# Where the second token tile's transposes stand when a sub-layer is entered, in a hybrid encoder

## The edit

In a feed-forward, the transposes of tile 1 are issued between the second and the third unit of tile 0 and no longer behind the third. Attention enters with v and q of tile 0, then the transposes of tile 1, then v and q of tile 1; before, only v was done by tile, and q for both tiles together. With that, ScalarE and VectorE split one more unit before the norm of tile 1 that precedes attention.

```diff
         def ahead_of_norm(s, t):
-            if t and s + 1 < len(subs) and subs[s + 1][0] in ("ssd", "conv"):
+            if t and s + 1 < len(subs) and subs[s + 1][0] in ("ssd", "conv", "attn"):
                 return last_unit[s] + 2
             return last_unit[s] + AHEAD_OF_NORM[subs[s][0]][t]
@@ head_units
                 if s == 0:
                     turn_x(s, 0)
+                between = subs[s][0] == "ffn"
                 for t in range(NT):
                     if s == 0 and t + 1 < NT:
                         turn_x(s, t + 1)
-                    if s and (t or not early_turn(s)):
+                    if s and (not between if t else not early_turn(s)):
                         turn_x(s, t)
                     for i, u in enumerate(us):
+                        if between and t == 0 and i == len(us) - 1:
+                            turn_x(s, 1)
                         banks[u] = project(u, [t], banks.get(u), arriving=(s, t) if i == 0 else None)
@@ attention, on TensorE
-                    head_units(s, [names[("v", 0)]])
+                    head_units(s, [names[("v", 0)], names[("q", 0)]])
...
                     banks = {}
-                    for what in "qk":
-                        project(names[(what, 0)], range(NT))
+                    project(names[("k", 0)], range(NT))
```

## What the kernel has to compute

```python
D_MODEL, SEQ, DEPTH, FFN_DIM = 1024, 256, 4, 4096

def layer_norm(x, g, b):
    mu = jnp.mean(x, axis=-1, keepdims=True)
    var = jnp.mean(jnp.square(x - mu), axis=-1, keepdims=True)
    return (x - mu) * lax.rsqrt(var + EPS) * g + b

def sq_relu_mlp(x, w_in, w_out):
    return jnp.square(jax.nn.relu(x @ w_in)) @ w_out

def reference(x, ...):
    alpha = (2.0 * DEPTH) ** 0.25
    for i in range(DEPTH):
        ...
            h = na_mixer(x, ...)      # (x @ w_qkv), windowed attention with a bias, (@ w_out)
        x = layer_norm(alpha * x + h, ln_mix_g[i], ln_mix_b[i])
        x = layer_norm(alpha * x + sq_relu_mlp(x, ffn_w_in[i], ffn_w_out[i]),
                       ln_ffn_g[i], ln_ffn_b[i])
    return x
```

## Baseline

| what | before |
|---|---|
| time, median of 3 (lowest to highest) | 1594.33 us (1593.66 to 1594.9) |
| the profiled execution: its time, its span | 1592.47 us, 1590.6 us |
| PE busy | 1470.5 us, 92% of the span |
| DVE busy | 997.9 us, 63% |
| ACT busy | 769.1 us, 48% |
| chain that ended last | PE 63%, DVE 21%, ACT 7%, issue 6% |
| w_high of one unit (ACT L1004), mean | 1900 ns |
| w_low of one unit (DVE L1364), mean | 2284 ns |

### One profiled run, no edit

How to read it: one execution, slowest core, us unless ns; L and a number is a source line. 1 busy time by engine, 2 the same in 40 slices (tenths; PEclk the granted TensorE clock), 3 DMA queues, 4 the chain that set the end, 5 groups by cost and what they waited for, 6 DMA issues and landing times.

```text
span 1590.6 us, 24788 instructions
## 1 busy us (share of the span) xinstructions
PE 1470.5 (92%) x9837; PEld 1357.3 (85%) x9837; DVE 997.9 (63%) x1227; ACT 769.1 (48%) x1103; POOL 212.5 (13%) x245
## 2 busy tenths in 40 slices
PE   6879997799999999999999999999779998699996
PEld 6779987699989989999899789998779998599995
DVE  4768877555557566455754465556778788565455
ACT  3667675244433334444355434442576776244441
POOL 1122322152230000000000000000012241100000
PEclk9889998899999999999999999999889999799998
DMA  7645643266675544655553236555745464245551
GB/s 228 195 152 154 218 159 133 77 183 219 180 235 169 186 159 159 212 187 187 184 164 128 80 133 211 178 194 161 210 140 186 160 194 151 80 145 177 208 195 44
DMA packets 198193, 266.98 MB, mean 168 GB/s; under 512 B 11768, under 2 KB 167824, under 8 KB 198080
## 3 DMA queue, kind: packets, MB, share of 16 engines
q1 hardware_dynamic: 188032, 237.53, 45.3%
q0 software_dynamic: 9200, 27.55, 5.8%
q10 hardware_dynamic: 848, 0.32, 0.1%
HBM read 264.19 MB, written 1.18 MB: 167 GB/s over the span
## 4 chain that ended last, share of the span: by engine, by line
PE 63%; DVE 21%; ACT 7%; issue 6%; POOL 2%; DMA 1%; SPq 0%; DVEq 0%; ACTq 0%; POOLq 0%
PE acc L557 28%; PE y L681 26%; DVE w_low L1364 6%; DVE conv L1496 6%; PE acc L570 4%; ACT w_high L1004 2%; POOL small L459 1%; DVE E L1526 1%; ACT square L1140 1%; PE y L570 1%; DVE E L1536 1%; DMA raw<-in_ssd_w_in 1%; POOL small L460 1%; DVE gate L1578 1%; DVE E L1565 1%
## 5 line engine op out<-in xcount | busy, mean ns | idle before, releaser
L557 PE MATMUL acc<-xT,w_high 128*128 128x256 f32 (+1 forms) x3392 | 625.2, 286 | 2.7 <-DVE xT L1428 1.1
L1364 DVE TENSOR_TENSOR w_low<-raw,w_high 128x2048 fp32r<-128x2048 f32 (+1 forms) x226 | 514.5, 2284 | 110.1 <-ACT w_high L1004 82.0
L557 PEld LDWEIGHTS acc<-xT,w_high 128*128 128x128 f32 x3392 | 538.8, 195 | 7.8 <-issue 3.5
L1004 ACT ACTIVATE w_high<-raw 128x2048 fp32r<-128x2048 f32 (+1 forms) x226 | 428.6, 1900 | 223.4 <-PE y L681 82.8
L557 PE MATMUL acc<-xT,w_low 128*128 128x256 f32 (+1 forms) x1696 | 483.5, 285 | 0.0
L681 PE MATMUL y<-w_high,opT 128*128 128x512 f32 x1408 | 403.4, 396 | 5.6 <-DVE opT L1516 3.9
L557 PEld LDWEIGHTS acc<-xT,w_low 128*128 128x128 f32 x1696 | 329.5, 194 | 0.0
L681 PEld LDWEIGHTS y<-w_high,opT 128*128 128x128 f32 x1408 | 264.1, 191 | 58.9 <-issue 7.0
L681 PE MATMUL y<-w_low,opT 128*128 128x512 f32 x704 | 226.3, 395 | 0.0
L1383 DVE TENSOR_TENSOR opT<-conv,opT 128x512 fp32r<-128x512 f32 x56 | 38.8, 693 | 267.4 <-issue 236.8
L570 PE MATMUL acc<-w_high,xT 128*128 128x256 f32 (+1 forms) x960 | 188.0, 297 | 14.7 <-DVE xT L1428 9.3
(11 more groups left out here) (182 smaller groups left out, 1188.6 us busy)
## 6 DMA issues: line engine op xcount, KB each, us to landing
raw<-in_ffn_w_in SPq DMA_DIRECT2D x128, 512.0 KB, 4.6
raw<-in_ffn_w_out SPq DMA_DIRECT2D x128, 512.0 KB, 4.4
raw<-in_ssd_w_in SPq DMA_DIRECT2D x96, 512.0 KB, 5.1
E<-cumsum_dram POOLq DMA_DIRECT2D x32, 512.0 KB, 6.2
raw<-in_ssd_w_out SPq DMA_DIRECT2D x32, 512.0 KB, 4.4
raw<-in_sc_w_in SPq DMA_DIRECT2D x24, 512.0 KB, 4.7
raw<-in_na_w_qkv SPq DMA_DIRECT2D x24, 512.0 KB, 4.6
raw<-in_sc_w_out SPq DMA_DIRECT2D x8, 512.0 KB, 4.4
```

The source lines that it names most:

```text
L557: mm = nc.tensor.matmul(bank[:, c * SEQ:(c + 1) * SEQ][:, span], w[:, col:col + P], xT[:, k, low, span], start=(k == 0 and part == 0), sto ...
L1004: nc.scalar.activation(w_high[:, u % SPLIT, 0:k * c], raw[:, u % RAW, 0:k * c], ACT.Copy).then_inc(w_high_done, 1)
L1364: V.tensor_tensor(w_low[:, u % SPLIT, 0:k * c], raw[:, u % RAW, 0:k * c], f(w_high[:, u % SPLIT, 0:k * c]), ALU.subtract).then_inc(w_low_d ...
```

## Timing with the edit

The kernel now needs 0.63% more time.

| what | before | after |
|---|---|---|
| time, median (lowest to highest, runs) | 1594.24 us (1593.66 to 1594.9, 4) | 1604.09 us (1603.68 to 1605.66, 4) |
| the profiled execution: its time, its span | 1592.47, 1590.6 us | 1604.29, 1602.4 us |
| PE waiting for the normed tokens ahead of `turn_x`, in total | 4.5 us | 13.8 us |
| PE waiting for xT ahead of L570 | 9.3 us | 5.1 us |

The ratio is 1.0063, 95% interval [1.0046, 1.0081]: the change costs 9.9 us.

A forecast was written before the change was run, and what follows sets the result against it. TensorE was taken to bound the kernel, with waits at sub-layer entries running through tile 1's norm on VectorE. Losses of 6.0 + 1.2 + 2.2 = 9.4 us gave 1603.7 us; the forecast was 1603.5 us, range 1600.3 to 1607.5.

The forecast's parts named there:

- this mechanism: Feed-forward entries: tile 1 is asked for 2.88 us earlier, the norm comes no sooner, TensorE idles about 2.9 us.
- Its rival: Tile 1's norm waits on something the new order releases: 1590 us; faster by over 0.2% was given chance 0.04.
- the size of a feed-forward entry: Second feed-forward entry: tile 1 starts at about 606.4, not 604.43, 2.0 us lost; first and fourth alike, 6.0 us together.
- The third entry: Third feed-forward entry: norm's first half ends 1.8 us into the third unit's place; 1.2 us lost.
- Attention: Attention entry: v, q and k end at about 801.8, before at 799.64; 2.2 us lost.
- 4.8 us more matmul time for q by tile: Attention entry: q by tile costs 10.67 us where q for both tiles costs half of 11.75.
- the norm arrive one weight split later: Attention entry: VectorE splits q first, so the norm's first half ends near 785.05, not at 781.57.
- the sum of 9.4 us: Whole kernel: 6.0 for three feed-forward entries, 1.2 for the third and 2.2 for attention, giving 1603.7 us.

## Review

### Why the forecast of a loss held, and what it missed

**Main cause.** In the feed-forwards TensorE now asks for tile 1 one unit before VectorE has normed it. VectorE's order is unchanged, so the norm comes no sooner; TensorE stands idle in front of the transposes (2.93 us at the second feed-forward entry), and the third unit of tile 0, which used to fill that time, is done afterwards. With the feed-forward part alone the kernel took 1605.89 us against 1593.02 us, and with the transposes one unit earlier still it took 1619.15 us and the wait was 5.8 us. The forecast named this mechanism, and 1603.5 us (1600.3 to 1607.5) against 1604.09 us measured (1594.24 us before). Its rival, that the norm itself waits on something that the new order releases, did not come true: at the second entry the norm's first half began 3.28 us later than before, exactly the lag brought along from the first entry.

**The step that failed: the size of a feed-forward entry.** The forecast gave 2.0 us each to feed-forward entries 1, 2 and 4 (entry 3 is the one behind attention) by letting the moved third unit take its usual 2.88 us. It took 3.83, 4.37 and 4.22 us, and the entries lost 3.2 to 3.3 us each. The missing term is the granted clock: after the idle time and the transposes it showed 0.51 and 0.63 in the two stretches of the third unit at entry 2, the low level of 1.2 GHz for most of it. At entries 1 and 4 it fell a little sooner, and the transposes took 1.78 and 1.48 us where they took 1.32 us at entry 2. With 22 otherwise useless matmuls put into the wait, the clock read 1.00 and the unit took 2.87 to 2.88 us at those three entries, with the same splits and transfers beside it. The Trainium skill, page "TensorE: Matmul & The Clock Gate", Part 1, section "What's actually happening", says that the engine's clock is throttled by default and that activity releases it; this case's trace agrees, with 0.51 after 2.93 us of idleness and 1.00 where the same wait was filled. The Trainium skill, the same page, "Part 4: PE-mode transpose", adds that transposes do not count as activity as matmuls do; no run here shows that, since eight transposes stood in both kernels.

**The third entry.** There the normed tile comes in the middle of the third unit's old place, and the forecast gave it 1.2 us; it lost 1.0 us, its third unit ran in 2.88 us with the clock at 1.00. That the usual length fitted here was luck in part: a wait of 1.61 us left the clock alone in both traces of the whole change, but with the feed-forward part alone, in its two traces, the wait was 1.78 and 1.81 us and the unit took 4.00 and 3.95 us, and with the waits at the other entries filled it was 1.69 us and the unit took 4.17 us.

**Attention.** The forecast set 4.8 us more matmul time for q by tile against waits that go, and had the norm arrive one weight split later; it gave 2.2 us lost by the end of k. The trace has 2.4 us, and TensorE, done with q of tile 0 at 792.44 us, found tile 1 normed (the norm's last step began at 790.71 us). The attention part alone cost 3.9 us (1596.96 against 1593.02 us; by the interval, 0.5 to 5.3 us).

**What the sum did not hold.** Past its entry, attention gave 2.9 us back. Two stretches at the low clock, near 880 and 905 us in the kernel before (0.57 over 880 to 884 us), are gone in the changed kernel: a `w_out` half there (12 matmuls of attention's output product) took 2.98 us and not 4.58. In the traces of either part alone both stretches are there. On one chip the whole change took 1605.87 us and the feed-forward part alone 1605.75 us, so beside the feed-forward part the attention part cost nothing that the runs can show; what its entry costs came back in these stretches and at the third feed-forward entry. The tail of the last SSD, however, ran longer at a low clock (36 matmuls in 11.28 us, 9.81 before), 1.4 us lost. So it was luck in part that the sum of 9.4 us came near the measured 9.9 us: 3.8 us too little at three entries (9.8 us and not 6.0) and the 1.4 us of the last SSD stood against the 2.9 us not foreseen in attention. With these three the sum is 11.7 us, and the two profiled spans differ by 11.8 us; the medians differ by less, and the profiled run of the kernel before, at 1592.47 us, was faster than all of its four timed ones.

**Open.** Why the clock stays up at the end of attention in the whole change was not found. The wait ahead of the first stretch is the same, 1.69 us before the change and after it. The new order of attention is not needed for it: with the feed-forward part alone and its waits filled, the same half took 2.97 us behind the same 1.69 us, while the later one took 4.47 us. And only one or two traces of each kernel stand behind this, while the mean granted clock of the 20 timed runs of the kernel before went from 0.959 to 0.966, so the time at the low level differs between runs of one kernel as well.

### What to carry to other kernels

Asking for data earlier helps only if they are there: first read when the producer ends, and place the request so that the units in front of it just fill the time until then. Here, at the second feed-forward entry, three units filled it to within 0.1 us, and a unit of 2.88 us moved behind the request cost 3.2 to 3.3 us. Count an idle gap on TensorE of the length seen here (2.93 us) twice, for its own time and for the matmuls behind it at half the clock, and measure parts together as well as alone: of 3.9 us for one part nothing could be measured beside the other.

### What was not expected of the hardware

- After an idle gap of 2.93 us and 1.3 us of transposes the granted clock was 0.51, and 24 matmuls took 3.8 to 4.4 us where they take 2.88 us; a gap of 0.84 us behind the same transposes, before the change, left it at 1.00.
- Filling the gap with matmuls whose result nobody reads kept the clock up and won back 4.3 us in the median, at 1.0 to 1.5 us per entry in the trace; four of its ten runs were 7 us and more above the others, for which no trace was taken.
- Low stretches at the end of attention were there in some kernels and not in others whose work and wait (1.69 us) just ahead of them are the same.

* * * * * * *

_WORK TASK_. If a line in the entries above contains "tiles", include it in the count, then report only the total.

_WRITTEN SOLUTION_. 2